Work to complete —
Go through the entries below and tally each line holding the string "astype". Return the number only.

Input records —
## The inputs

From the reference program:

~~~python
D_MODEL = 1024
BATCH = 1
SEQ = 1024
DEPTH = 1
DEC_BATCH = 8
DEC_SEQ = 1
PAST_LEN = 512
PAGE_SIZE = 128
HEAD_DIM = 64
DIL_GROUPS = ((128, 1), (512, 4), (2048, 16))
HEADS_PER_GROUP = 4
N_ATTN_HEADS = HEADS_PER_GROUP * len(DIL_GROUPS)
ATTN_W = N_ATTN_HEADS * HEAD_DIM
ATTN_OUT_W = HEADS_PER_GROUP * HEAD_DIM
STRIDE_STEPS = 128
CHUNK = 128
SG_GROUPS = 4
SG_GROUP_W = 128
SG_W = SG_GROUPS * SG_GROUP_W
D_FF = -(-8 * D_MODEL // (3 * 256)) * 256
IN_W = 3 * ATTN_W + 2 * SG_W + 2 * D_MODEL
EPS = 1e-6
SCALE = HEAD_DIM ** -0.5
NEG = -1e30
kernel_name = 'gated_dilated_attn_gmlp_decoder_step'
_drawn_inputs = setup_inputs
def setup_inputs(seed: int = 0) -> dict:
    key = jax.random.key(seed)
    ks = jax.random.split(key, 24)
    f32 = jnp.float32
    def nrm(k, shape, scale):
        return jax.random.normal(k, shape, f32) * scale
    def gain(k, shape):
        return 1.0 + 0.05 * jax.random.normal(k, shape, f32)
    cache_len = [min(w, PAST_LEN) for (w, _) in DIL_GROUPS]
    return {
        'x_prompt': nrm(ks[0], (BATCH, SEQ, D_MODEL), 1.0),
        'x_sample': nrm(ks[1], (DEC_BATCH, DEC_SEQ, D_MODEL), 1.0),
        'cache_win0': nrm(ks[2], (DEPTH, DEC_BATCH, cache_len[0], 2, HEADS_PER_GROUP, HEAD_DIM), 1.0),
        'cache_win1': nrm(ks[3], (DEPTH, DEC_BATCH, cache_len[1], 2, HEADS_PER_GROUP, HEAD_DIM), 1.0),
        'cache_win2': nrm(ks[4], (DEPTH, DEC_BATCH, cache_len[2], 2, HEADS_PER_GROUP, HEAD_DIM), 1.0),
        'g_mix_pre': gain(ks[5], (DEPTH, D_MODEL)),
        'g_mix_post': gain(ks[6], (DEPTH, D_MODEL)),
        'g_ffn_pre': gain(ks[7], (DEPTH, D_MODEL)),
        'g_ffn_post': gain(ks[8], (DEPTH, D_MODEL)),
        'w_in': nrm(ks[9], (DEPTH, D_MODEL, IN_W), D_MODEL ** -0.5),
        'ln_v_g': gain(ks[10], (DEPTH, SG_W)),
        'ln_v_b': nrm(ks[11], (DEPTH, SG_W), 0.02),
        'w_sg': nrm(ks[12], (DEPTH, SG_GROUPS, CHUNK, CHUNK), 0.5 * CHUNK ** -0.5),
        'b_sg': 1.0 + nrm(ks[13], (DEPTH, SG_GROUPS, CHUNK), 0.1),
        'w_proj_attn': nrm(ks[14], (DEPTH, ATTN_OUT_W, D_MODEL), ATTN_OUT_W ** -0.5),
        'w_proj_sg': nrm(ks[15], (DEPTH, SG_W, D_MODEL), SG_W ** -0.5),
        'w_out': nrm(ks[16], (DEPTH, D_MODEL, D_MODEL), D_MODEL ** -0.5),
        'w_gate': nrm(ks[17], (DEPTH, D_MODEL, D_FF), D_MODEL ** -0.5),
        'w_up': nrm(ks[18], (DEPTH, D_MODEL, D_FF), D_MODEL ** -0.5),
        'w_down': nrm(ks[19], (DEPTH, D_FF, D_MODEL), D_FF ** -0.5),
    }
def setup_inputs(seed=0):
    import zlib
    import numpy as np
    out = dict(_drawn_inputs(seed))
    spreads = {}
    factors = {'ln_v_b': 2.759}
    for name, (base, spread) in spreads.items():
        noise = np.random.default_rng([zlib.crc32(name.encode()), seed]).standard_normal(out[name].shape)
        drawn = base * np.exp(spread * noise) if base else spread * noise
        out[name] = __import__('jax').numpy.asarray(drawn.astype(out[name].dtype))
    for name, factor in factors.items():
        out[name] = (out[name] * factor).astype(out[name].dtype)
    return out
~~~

Exercise output —
2